**Exercise directions:**
Search the data below for the string "rearrange" and copy all lines where it shows up.

Records from a data collection:
• • • • • • •

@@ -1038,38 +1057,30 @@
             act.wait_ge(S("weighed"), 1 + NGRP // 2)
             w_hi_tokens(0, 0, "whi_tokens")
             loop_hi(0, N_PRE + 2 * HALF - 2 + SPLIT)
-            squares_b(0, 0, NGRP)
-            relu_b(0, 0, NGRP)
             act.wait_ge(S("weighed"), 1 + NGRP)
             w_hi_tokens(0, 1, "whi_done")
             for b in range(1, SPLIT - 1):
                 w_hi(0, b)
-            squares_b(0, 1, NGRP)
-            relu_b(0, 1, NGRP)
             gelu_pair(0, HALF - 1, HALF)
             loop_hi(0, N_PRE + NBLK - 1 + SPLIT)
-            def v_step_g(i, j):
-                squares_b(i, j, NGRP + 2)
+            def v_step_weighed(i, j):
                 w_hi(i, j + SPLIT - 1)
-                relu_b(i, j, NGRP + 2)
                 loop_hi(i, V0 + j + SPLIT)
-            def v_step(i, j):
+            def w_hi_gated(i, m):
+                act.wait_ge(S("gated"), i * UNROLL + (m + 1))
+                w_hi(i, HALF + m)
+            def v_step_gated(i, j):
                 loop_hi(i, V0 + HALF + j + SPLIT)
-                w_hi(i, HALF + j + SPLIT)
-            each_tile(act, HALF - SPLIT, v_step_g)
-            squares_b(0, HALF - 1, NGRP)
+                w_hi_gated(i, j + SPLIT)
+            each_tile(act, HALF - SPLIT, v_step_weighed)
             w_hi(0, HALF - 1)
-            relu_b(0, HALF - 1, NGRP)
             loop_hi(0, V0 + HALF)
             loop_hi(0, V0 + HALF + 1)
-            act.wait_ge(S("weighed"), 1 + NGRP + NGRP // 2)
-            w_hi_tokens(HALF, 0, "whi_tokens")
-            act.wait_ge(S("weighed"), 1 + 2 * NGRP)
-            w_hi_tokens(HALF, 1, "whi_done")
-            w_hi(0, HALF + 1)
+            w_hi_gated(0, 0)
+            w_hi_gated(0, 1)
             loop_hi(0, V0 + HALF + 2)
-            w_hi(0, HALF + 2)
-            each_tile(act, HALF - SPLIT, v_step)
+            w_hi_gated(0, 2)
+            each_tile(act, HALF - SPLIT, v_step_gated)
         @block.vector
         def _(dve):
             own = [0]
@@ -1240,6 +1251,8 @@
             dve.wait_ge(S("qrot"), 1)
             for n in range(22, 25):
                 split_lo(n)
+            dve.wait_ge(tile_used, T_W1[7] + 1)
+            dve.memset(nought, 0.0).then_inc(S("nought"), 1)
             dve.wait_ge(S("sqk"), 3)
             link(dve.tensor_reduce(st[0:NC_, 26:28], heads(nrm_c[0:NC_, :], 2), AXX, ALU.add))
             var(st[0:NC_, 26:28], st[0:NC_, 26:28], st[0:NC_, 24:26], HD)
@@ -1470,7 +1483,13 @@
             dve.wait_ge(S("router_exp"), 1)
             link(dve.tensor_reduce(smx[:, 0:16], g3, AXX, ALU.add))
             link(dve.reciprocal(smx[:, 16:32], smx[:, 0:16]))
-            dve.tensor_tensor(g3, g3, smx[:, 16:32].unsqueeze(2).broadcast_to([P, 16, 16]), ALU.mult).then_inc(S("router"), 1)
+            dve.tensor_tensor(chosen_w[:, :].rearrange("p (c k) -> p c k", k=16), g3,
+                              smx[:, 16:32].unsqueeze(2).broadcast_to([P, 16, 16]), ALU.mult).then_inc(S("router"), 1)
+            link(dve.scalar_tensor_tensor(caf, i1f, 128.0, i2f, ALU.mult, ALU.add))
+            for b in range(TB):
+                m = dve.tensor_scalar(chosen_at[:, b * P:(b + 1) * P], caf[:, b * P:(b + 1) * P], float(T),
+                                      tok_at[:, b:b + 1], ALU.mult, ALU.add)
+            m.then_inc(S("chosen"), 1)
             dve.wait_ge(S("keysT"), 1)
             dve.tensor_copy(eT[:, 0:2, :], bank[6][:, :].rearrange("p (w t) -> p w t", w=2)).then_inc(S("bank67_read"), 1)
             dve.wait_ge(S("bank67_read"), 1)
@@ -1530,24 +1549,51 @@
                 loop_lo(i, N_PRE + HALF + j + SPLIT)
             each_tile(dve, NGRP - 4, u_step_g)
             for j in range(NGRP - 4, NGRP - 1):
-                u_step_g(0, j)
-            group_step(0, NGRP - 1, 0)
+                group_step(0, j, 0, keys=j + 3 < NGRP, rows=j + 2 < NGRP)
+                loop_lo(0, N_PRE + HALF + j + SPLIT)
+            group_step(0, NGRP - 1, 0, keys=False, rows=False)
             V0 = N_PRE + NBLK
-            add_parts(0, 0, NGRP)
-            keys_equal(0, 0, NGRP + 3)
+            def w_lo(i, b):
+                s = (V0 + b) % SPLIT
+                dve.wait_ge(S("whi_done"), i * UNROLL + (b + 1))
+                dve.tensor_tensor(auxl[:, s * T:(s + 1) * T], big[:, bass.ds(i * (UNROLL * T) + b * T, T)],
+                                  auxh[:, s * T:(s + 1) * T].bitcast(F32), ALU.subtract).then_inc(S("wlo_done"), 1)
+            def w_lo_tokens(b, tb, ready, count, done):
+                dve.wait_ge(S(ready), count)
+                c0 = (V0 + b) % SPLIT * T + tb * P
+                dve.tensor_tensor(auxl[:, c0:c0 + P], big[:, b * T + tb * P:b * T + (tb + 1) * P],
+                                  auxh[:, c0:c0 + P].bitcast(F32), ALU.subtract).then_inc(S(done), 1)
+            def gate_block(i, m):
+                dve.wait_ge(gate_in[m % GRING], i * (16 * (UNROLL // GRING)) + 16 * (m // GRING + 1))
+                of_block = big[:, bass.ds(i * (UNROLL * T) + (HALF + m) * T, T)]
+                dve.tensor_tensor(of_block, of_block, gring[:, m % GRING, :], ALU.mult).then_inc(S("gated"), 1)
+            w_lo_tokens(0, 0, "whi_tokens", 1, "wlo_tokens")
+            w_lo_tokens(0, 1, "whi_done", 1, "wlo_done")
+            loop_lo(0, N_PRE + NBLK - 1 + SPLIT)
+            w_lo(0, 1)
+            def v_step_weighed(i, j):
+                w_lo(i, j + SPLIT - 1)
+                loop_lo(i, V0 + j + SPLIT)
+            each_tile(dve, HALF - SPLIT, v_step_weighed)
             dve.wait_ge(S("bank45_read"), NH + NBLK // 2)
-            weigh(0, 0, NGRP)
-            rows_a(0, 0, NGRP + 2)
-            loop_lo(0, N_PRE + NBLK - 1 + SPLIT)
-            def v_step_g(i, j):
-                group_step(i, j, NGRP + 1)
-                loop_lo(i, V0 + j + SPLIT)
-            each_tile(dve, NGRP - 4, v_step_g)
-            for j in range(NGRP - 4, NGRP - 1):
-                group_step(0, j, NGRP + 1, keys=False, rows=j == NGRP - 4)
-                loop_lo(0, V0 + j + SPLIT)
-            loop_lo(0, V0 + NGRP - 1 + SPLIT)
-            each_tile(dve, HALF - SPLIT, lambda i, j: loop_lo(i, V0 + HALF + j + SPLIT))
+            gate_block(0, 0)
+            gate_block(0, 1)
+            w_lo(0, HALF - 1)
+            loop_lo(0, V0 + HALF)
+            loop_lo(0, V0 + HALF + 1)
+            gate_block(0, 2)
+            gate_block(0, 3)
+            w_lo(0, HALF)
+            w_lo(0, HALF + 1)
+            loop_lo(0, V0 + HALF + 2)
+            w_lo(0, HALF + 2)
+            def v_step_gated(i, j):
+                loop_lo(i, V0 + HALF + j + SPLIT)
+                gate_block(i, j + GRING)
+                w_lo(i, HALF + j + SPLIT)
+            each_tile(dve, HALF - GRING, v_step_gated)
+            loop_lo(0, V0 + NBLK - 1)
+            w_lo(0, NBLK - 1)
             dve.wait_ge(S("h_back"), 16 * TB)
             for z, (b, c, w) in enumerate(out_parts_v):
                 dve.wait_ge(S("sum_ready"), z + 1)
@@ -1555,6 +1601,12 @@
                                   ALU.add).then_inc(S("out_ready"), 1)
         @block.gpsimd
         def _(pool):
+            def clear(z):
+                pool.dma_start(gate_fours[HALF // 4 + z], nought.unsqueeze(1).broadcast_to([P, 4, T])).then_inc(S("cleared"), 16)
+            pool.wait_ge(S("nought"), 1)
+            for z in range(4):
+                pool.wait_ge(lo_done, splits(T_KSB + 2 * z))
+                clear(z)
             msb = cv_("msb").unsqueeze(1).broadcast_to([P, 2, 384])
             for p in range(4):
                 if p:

• • • • • • •

**Problem solution:**
+            dve.tensor_tensor(chosen_w[:, :].rearrange("p (c k) -> p c k", k=16), g3,
             dve.tensor_copy(eT[:, 0:2, :], bank[6][:, :].rearrange("p (w t) -> p w t", w=2)).then_inc(S("bank67_read"), 1)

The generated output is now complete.